The problem
Within the entries below, find each line containing the word "passed" and copy it.

Data provided
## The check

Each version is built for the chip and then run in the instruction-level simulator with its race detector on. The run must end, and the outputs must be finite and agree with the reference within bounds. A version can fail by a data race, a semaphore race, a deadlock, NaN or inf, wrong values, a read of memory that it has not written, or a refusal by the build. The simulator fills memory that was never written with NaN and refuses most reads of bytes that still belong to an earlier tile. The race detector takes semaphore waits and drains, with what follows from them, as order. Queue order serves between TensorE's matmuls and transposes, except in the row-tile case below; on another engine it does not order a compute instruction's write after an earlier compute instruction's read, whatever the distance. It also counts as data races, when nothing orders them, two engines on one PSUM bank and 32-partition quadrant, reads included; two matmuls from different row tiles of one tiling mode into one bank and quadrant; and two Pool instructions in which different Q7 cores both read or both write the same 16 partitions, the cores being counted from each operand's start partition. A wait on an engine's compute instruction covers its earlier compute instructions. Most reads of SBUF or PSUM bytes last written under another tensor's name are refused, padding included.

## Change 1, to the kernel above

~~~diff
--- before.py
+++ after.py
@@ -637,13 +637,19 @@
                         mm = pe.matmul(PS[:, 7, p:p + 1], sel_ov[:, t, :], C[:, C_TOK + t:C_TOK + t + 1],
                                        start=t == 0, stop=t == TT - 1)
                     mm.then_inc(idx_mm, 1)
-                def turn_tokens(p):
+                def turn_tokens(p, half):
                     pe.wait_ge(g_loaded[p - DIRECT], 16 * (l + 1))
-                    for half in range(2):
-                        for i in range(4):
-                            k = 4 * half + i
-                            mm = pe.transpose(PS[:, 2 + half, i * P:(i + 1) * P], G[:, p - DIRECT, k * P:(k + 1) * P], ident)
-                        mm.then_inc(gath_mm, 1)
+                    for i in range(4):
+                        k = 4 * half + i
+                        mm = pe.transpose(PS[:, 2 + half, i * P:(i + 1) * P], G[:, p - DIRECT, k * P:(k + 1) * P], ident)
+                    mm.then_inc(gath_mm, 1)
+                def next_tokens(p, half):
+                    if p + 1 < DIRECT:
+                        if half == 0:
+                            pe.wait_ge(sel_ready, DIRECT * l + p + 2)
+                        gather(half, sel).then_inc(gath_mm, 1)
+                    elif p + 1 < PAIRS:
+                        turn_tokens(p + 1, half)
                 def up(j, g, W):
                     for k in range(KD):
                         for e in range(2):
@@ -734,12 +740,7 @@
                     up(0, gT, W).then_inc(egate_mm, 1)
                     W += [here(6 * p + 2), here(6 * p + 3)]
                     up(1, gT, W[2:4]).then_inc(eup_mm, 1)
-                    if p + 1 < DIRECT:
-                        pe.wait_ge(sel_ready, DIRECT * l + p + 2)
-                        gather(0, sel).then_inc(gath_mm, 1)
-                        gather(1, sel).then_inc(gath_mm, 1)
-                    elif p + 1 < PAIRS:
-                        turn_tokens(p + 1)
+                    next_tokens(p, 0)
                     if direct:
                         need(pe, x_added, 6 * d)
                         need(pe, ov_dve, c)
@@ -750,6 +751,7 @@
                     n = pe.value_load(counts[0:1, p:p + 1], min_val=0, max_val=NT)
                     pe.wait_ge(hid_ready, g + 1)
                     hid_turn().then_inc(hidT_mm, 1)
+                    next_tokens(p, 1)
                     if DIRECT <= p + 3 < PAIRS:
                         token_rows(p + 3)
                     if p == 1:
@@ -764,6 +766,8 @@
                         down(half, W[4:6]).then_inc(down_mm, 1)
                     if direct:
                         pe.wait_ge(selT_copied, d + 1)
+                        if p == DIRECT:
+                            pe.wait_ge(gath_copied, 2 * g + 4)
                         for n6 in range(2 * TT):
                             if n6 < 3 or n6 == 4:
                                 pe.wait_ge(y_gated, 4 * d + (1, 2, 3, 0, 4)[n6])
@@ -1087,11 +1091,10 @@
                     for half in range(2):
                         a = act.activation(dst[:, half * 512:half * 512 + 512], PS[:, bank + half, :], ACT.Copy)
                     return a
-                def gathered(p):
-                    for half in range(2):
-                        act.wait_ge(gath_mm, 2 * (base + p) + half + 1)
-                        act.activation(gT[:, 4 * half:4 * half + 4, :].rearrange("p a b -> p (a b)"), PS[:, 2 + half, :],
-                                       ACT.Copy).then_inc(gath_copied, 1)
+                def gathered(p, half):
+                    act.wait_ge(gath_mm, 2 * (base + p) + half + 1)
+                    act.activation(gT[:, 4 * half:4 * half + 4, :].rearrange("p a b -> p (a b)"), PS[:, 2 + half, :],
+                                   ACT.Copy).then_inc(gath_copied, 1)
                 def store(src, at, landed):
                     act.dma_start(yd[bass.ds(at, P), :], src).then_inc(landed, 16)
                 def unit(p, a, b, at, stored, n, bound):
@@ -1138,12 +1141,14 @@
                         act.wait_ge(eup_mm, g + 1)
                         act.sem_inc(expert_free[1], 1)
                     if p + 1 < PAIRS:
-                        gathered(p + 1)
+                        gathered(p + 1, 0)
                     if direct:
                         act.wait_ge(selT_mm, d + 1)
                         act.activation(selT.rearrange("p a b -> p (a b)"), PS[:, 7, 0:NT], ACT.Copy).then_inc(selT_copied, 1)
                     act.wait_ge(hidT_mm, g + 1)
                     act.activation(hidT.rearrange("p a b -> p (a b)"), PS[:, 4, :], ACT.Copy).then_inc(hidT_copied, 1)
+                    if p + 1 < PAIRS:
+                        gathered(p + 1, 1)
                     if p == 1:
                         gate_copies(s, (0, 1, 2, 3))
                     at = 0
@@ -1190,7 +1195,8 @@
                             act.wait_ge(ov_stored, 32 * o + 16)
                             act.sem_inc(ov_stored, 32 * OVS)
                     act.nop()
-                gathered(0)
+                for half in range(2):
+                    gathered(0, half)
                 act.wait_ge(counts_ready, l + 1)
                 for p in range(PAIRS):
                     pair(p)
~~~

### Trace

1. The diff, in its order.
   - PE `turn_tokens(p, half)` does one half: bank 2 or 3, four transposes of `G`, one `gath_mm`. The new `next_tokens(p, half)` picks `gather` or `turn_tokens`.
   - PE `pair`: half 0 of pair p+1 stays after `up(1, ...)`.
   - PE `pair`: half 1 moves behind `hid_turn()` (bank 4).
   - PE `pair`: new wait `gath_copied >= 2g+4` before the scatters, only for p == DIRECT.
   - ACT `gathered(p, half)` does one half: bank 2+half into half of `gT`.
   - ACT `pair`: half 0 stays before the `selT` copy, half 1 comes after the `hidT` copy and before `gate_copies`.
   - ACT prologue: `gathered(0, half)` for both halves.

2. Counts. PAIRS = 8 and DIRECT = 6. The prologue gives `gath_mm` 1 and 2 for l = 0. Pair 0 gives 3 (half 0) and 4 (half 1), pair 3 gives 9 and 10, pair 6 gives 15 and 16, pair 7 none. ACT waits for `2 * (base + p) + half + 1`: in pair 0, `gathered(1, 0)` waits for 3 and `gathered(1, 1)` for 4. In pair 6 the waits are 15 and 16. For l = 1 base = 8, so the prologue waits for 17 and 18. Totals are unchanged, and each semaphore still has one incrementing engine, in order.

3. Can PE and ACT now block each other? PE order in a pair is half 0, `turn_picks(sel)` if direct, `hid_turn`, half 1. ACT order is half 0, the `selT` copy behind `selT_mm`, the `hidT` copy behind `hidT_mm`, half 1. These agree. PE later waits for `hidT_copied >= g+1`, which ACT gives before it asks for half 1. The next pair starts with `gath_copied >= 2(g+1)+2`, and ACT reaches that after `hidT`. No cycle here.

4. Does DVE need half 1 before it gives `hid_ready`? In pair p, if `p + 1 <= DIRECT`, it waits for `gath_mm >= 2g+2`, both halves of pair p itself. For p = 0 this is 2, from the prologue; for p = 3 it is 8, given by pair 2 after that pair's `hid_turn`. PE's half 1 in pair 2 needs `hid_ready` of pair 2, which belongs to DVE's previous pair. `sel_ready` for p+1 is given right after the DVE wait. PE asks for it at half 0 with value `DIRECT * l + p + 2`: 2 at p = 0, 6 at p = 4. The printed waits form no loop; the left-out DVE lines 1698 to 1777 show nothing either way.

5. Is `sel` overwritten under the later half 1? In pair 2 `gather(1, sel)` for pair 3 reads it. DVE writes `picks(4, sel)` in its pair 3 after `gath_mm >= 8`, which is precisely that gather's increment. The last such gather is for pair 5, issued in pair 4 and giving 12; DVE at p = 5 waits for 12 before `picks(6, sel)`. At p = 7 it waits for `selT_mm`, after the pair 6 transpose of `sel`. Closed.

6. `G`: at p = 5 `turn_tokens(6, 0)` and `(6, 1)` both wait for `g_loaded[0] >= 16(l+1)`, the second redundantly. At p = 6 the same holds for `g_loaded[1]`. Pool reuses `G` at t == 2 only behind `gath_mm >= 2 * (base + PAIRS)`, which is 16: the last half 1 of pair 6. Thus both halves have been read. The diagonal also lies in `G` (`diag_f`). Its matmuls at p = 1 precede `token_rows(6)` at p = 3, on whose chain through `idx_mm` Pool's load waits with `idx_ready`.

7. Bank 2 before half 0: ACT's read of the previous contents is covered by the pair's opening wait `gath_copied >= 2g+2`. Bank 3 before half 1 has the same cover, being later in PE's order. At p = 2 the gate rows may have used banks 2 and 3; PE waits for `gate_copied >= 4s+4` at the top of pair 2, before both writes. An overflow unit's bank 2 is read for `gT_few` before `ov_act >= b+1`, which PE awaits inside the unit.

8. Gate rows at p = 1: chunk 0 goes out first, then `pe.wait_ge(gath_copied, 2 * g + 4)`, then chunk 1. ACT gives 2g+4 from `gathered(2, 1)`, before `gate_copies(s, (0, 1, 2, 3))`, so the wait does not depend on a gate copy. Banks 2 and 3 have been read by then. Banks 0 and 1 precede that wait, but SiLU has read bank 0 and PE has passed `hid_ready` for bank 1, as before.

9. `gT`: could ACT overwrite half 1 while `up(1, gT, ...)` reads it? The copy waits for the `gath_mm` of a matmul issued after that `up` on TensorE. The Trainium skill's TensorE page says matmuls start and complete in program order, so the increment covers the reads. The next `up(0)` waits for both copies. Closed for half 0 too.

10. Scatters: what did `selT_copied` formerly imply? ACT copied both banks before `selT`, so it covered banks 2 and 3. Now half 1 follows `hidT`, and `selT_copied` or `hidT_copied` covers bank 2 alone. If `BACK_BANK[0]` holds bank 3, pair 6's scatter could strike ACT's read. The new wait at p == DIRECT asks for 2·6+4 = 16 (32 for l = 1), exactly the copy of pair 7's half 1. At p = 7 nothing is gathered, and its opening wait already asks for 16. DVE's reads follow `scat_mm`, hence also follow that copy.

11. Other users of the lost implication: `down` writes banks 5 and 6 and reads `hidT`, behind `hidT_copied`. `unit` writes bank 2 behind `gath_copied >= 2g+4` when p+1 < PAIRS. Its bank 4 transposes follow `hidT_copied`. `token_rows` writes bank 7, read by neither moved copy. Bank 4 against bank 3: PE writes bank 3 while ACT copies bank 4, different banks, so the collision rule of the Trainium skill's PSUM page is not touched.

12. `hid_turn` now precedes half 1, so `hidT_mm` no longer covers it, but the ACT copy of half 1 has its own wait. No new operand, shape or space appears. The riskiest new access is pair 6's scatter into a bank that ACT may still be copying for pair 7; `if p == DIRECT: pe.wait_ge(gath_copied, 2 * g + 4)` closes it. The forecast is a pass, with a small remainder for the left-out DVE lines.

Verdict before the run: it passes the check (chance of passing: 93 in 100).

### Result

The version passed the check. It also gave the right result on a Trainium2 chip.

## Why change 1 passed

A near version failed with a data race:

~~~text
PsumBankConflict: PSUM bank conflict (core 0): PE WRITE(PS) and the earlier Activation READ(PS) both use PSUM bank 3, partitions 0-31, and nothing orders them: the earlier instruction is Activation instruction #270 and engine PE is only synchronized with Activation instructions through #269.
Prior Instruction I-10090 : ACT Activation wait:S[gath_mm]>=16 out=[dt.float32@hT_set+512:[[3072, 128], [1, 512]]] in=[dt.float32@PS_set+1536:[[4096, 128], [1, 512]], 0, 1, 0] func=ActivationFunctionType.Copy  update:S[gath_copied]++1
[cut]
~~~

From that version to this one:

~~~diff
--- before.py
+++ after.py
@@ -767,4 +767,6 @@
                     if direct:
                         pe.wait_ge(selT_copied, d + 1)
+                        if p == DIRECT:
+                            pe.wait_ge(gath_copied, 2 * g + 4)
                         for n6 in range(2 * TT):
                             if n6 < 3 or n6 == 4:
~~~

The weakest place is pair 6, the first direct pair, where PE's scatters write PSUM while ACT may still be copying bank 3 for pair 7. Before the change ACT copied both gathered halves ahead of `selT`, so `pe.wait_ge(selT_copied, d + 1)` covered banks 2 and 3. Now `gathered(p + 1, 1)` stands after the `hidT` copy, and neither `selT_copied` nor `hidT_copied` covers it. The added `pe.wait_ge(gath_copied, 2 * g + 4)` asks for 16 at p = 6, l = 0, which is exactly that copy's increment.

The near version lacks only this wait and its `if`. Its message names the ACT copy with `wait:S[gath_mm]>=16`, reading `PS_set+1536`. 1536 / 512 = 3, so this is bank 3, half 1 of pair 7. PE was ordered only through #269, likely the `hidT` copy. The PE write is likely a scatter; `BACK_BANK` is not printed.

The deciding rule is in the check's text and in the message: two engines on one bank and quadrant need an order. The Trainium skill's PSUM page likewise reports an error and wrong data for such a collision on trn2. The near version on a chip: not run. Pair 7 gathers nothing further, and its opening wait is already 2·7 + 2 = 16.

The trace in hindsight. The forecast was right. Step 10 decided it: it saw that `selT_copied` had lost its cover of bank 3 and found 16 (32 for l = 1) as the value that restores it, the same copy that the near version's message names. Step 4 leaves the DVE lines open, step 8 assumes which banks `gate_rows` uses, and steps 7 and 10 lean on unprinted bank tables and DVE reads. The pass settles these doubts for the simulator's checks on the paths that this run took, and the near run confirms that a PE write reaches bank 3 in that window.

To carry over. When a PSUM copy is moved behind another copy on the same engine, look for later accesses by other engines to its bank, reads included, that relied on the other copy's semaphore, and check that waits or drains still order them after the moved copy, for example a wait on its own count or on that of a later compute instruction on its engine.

Written answer
8. Gate rows at p = 1: chunk 0 goes out first, then `pe.wait_ge(gath_copied, 2 * g + 4)`, then chunk 1. ACT gives 2g+4 from `gathered(2, 1)`, before `gate_copies(s, (0, 1, 2, 3))`, so the wait does not depend on a gate copy. Banks 2 and 3 have been read by then. Banks 0 and 1 precede that wait, but SiLU has read bank 0 and PE has passed `hid_ready` for bank 1, as before.
The version passed the check. It also gave the right result on a Trainium2 chip.
## Why change 1 passed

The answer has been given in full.